(Dataset entries)
==*==

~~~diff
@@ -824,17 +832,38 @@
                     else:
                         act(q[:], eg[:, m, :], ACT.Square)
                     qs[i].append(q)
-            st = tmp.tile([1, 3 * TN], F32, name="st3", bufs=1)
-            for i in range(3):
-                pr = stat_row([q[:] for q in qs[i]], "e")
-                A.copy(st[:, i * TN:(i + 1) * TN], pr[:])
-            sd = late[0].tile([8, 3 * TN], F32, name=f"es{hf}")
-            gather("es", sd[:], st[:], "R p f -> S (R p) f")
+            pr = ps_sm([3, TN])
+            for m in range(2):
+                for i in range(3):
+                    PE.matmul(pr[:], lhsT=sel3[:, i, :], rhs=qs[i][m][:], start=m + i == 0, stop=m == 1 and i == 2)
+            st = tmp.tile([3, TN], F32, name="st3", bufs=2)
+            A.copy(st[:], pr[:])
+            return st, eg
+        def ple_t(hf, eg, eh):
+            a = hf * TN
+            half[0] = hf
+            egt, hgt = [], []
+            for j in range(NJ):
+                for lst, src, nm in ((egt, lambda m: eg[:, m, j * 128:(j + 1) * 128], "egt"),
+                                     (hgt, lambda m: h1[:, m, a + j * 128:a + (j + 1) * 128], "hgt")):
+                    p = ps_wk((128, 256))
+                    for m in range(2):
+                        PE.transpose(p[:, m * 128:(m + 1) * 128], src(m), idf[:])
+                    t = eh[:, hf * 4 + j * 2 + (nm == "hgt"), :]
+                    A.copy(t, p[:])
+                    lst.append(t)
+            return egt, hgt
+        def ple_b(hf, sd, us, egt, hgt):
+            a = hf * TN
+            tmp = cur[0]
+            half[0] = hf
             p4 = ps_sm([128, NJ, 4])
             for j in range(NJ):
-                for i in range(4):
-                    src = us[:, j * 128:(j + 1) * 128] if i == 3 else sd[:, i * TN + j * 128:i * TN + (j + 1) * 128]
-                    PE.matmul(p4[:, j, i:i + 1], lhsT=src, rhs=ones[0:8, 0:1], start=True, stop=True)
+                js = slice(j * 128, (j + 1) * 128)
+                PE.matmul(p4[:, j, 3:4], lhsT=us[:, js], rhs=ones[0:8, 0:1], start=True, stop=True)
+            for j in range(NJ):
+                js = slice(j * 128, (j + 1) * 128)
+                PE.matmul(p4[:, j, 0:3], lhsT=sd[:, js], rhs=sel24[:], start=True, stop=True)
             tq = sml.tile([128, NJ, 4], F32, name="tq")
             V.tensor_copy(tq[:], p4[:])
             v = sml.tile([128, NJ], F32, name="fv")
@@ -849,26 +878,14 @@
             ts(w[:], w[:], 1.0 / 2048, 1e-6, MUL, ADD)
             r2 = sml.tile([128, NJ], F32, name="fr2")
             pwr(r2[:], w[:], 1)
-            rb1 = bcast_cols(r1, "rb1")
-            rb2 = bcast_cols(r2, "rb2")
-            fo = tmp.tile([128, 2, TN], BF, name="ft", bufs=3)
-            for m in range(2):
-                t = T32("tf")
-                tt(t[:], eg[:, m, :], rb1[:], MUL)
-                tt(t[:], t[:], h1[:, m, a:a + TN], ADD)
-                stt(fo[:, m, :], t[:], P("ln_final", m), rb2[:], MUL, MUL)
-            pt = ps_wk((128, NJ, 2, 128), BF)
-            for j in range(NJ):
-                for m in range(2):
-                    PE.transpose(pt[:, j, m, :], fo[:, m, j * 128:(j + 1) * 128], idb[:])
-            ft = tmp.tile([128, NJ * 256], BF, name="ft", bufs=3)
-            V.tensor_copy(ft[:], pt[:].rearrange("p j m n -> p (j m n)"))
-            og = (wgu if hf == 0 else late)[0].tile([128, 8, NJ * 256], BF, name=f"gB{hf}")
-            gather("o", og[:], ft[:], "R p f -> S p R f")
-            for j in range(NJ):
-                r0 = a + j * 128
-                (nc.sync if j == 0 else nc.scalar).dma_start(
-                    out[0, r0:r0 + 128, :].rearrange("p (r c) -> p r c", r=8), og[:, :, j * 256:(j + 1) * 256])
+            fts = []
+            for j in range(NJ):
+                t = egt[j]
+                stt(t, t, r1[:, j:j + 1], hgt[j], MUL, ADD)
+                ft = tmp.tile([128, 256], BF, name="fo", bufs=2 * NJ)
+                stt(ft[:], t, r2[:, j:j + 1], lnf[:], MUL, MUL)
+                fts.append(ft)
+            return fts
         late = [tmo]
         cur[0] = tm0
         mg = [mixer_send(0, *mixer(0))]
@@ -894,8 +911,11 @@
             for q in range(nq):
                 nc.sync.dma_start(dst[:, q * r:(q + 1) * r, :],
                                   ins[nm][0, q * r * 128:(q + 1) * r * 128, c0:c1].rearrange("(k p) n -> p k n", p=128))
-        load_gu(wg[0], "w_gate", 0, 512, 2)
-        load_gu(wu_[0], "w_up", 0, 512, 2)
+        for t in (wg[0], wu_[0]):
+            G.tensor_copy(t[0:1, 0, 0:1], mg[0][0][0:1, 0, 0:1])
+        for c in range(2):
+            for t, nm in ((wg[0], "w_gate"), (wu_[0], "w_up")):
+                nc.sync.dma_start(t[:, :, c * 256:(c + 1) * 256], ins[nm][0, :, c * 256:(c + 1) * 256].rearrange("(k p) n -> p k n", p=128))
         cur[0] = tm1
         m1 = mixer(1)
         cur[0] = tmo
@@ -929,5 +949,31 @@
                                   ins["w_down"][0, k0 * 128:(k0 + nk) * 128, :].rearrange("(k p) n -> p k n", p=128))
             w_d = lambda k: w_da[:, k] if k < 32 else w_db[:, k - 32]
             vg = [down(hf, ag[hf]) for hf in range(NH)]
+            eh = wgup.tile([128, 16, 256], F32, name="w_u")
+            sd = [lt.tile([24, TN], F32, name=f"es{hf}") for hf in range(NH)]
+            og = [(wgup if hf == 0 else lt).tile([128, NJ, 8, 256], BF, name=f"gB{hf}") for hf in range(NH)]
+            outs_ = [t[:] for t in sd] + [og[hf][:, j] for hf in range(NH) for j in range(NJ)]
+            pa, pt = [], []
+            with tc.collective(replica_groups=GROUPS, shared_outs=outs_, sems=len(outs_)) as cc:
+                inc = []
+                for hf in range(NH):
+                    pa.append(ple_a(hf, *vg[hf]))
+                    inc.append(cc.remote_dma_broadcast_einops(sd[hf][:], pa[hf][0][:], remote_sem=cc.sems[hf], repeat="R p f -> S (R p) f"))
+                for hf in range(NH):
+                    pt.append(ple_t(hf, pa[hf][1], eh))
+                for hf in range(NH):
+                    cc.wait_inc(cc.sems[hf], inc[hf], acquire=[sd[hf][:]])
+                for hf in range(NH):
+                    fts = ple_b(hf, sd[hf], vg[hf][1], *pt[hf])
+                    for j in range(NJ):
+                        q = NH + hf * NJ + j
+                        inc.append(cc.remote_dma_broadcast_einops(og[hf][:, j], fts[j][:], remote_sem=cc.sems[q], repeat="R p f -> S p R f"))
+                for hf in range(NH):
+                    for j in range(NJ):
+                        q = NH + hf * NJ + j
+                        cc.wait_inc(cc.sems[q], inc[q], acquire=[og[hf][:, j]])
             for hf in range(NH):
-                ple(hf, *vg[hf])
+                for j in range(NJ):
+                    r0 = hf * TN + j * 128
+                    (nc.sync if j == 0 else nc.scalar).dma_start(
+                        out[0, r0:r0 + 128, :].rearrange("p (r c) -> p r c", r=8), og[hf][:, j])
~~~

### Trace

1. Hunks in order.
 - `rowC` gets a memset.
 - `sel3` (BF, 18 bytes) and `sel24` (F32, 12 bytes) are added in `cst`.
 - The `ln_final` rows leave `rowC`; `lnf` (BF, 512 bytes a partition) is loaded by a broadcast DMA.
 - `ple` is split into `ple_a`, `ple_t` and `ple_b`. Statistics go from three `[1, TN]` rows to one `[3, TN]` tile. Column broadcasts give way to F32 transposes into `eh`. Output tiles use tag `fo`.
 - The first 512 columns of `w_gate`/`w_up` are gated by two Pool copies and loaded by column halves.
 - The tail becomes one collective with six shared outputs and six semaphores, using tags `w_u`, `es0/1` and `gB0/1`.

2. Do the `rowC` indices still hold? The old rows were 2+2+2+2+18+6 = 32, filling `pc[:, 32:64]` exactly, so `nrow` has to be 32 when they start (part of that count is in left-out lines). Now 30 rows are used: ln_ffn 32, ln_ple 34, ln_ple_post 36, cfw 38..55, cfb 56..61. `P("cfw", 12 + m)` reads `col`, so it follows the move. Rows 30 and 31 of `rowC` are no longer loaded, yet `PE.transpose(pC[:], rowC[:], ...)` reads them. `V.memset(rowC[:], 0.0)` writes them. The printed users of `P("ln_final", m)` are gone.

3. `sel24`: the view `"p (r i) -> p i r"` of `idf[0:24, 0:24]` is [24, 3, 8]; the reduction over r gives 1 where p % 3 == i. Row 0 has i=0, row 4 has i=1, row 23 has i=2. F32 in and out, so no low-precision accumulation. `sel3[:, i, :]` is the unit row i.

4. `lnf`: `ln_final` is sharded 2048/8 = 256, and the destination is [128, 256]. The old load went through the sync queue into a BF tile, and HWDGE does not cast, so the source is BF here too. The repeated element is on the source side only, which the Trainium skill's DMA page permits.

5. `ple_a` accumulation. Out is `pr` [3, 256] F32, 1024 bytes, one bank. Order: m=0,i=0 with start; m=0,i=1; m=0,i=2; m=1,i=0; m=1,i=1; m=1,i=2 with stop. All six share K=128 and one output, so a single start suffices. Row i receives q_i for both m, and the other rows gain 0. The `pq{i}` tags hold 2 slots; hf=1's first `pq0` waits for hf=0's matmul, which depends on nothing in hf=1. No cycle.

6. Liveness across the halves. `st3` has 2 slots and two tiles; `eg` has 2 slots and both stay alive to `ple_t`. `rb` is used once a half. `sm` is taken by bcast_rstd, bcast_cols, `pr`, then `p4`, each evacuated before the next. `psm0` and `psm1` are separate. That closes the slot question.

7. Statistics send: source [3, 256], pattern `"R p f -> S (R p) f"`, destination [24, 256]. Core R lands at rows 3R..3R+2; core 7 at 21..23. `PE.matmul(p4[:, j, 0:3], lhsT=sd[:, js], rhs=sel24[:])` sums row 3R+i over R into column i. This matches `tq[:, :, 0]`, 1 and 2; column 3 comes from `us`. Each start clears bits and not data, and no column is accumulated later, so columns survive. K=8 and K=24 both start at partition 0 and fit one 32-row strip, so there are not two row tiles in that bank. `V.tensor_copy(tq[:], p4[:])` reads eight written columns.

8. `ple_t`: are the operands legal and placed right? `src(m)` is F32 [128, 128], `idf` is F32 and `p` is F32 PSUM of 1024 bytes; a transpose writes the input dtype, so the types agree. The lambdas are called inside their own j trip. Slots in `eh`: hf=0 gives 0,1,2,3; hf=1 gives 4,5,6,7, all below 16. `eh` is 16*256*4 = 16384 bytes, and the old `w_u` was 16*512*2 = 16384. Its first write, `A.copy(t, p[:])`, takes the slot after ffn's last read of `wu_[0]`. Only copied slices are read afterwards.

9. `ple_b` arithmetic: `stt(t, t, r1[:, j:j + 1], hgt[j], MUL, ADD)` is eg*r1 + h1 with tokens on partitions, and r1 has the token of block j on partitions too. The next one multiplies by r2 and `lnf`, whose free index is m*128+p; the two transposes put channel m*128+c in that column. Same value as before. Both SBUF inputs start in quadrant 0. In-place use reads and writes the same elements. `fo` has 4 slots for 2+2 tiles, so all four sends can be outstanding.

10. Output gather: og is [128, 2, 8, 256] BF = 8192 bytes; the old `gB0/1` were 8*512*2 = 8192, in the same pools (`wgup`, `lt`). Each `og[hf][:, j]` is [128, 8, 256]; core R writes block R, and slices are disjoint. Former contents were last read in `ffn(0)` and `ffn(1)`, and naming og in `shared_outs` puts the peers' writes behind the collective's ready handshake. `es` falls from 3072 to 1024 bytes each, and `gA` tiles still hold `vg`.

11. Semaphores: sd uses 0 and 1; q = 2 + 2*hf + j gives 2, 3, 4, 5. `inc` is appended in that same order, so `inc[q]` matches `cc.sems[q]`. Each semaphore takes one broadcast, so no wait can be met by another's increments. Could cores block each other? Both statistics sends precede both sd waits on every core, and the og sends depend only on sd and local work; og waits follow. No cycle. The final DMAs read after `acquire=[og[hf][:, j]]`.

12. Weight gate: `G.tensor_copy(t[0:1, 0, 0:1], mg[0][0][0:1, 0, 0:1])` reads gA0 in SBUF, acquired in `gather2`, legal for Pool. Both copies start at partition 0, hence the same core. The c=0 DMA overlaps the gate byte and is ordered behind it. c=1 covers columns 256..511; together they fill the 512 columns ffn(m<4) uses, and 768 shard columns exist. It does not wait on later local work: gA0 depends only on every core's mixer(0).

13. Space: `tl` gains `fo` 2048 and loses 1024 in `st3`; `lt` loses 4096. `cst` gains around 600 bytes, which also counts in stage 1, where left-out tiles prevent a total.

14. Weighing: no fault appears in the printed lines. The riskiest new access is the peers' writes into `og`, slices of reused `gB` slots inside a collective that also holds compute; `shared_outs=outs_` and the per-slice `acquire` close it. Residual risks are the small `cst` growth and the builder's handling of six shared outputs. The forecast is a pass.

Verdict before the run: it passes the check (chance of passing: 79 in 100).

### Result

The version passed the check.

==*==

WORK INSTRUCTION: Only lines that contain the string "where" count; pick each one out of the records and copy it.

ANSWER TO THIS TASK:
3. `sel24`: the view `"p (r i) -> p i r"` of `idf[0:24, 0:24]` is [24, 3, 8]; the reduction over r gives 1 where p % 3 == i. Row 0 has i=0, row 4 has i=1, row 23 has i=2. F32 in and out, so no low-precision accumulation. `sel3[:, i, :]` is the unit row i.
13. Space: `tl` gains `fo` 2048 and loses 1024 in `st3`; `lt` loses 4096. `cst` gains around 600 bytes, which also counts in stage 1, where left-out tiles prevent a total.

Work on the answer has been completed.